━━ DATA ━━

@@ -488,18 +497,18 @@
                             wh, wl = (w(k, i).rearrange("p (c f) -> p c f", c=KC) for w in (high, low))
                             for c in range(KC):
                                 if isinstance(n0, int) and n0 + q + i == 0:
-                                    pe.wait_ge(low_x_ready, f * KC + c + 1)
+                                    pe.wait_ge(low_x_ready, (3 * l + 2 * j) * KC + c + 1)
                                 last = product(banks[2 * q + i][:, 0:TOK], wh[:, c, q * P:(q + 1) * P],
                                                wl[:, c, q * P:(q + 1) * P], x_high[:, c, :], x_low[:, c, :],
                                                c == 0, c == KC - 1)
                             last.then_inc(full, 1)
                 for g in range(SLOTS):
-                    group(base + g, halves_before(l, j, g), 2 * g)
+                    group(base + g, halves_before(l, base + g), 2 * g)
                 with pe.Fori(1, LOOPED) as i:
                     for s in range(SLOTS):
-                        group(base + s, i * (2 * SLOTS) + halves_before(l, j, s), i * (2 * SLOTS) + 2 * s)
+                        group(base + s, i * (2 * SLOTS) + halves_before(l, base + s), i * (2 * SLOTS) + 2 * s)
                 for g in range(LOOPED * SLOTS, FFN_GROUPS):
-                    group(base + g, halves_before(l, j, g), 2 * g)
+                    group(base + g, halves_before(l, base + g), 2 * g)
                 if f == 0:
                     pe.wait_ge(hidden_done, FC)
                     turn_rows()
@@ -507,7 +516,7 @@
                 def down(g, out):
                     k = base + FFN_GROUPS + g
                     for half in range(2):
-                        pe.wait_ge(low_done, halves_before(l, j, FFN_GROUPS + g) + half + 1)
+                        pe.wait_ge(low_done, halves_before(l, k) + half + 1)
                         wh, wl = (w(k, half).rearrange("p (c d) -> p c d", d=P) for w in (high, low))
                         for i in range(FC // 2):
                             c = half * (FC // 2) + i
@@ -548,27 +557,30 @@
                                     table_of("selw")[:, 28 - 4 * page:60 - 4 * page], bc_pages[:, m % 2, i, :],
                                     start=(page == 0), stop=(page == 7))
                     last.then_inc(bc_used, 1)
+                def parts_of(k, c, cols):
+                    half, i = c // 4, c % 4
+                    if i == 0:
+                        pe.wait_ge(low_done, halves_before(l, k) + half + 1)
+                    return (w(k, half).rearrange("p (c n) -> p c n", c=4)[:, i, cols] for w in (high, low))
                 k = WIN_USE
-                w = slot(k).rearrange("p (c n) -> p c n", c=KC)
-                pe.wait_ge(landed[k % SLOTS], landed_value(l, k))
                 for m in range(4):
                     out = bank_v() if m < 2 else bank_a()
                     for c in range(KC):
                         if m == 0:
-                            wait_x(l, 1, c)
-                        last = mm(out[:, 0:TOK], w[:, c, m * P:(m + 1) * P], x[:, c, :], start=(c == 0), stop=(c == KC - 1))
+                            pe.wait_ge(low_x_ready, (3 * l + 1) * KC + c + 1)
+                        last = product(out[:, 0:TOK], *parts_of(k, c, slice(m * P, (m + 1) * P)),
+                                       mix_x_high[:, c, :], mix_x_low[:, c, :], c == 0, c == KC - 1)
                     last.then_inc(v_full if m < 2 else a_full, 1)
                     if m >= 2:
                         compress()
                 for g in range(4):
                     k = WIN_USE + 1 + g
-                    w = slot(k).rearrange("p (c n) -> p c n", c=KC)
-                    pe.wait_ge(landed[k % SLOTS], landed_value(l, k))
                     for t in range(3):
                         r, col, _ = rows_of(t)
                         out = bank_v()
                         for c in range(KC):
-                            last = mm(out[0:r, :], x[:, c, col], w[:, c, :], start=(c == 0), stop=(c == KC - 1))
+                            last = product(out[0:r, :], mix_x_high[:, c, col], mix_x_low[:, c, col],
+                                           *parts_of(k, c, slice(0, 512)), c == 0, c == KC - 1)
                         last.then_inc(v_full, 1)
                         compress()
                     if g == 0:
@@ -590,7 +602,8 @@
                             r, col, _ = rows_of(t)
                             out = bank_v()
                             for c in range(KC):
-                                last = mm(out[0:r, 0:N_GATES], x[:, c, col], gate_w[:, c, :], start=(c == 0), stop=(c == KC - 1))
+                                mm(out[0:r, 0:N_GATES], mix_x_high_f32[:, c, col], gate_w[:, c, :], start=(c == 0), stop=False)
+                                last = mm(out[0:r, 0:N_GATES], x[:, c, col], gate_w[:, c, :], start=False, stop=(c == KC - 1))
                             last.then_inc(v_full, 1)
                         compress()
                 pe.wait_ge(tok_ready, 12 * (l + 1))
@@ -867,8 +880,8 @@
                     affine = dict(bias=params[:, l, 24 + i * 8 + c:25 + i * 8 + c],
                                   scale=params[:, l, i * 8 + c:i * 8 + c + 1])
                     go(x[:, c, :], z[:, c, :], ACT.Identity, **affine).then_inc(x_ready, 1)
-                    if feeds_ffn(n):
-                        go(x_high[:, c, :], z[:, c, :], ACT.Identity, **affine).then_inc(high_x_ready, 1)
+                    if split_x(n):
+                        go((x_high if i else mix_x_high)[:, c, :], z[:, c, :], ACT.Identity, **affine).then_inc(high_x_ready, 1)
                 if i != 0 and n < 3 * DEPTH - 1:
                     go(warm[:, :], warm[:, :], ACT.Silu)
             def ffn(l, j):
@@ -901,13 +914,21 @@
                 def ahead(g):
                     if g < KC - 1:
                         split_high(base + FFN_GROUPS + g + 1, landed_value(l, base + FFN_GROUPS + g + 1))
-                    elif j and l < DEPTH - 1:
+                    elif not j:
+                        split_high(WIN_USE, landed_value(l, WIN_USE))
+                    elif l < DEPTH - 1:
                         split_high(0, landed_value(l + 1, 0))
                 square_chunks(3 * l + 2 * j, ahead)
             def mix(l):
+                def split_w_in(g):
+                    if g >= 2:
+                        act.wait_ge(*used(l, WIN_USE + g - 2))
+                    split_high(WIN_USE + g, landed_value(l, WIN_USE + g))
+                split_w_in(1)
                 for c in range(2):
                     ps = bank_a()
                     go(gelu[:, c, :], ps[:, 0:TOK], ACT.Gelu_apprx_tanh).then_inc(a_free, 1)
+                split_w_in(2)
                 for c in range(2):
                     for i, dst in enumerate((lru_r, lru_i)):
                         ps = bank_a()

━━━

DIRECTIONS
Retyping the data above exactly and in full is the task.

ANSWER
@@ -488,18 +497,18 @@
                             wh, wl = (w(k, i).rearrange("p (c f) -> p c f", c=KC) for w in (high, low))
                             for c in range(KC):
                                 if isinstance(n0, int) and n0 + q + i == 0:
-                                    pe.wait_ge(low_x_ready, f * KC + c + 1)
+                                    pe.wait_ge(low_x_ready, (3 * l + 2 * j) * KC + c + 1)
                                 last = product(banks[2 * q + i][:, 0:TOK], wh[:, c, q * P:(q + 1) * P],
                                                wl[:, c, q * P:(q + 1) * P], x_high[:, c, :], x_low[:, c, :],
                                                c == 0, c == KC - 1)
                             last.then_inc(full, 1)
                 for g in range(SLOTS):
-                    group(base + g, halves_before(l, j, g), 2 * g)
+                    group(base + g, halves_before(l, base + g), 2 * g)
                 with pe.Fori(1, LOOPED) as i:
                     for s in range(SLOTS):
-                        group(base + s, i * (2 * SLOTS) + halves_before(l, j, s), i * (2 * SLOTS) + 2 * s)
+                        group(base + s, i * (2 * SLOTS) + halves_before(l, base + s), i * (2 * SLOTS) + 2 * s)
                 for g in range(LOOPED * SLOTS, FFN_GROUPS):
-                    group(base + g, halves_before(l, j, g), 2 * g)
+                    group(base + g, halves_before(l, base + g), 2 * g)
                 if f == 0:
                     pe.wait_ge(hidden_done, FC)
                     turn_rows()
@@ -507,7 +516,7 @@
                 def down(g, out):
                     k = base + FFN_GROUPS + g
                     for half in range(2):
-                        pe.wait_ge(low_done, halves_before(l, j, FFN_GROUPS + g) + half + 1)
+                        pe.wait_ge(low_done, halves_before(l, k) + half + 1)
                         wh, wl = (w(k, half).rearrange("p (c d) -> p c d", d=P) for w in (high, low))
                         for i in range(FC // 2):
                             c = half * (FC // 2) + i
@@ -548,27 +557,30 @@
                                     table_of("selw")[:, 28 - 4 * page:60 - 4 * page], bc_pages[:, m % 2, i, :],
                                     start=(page == 0), stop=(page == 7))
                     last.then_inc(bc_used, 1)
+                def parts_of(k, c, cols):
+                    half, i = c // 4, c % 4
+                    if i == 0:
+                        pe.wait_ge(low_done, halves_before(l, k) + half + 1)
+                    return (w(k, half).rearrange("p (c n) -> p c n", c=4)[:, i, cols] for w in (high, low))
                 k = WIN_USE
-                w = slot(k).rearrange("p (c n) -> p c n", c=KC)
-                pe.wait_ge(landed[k % SLOTS], landed_value(l, k))
                 for m in range(4):
                     out = bank_v() if m < 2 else bank_a()
                     for c in range(KC):
                         if m == 0:
-                            wait_x(l, 1, c)
-                        last = mm(out[:, 0:TOK], w[:, c, m * P:(m + 1) * P], x[:, c, :], start=(c == 0), stop=(c == KC - 1))
+                            pe.wait_ge(low_x_ready, (3 * l + 1) * KC + c + 1)
+                        last = product(out[:, 0:TOK], *parts_of(k, c, slice(m * P, (m + 1) * P)),
+                                       mix_x_high[:, c, :], mix_x_low[:, c, :], c == 0, c == KC - 1)
                     last.then_inc(v_full if m < 2 else a_full, 1)
                     if m >= 2:
                         compress()
                 for g in range(4):
                     k = WIN_USE + 1 + g
-                    w = slot(k).rearrange("p (c n) -> p c n", c=KC)
-                    pe.wait_ge(landed[k % SLOTS], landed_value(l, k))
                     for t in range(3):
                         r, col, _ = rows_of(t)
                         out = bank_v()
                         for c in range(KC):
-                            last = mm(out[0:r, :], x[:, c, col], w[:, c, :], start=(c == 0), stop=(c == KC - 1))
+                            last = product(out[0:r, :], mix_x_high[:, c, col], mix_x_low[:, c, col],
+                                           *parts_of(k, c, slice(0, 512)), c == 0, c == KC - 1)
                         last.then_inc(v_full, 1)
                         compress()
                     if g == 0:
@@ -590,7 +602,8 @@
                             r, col, _ = rows_of(t)
                             out = bank_v()
                             for c in range(KC):
-                                last = mm(out[0:r, 0:N_GATES], x[:, c, col], gate_w[:, c, :], start=(c == 0), stop=(c == KC - 1))
+                                mm(out[0:r, 0:N_GATES], mix_x_high_f32[:, c, col], gate_w[:, c, :], start=(c == 0), stop=False)
+                                last = mm(out[0:r, 0:N_GATES], x[:, c, col], gate_w[:, c, :], start=False, stop=(c == KC - 1))
                             last.then_inc(v_full, 1)
                         compress()
                 pe.wait_ge(tok_ready, 12 * (l + 1))
@@ -867,8 +880,8 @@
                     affine = dict(bias=params[:, l, 24 + i * 8 + c:25 + i * 8 + c],
                                   scale=params[:, l, i * 8 + c:i * 8 + c + 1])
                     go(x[:, c, :], z[:, c, :], ACT.Identity, **affine).then_inc(x_ready, 1)
-                    if feeds_ffn(n):
-                        go(x_high[:, c, :], z[:, c, :], ACT.Identity, **affine).then_inc(high_x_ready, 1)
+                    if split_x(n):
+                        go((x_high if i else mix_x_high)[:, c, :], z[:, c, :], ACT.Identity, **affine).then_inc(high_x_ready, 1)
                 if i != 0 and n < 3 * DEPTH - 1:
                     go(warm[:, :], warm[:, :], ACT.Silu)
             def ffn(l, j):
@@ -901,13 +914,21 @@
                 def ahead(g):
                     if g < KC - 1:
                         split_high(base + FFN_GROUPS + g + 1, landed_value(l, base + FFN_GROUPS + g + 1))
-                    elif j and l < DEPTH - 1:
+                    elif not j:
+                        split_high(WIN_USE, landed_value(l, WIN_USE))
+                    elif l < DEPTH - 1:
                         split_high(0, landed_value(l + 1, 0))
                 square_chunks(3 * l + 2 * j, ahead)
             def mix(l):
+                def split_w_in(g):
+                    if g >= 2:
+                        act.wait_ge(*used(l, WIN_USE + g - 2))
+                    split_high(WIN_USE + g, landed_value(l, WIN_USE + g))
+                split_w_in(1)
                 for c in range(2):
                     ps = bank_a()
                     go(gelu[:, c, :], ps[:, 0:TOK], ACT.Gelu_apprx_tanh).then_inc(a_free, 1)
+                split_w_in(2)
                 for c in range(2):
                     for i, dst in enumerate((lru_r, lru_i)):
                         ps = bank_a()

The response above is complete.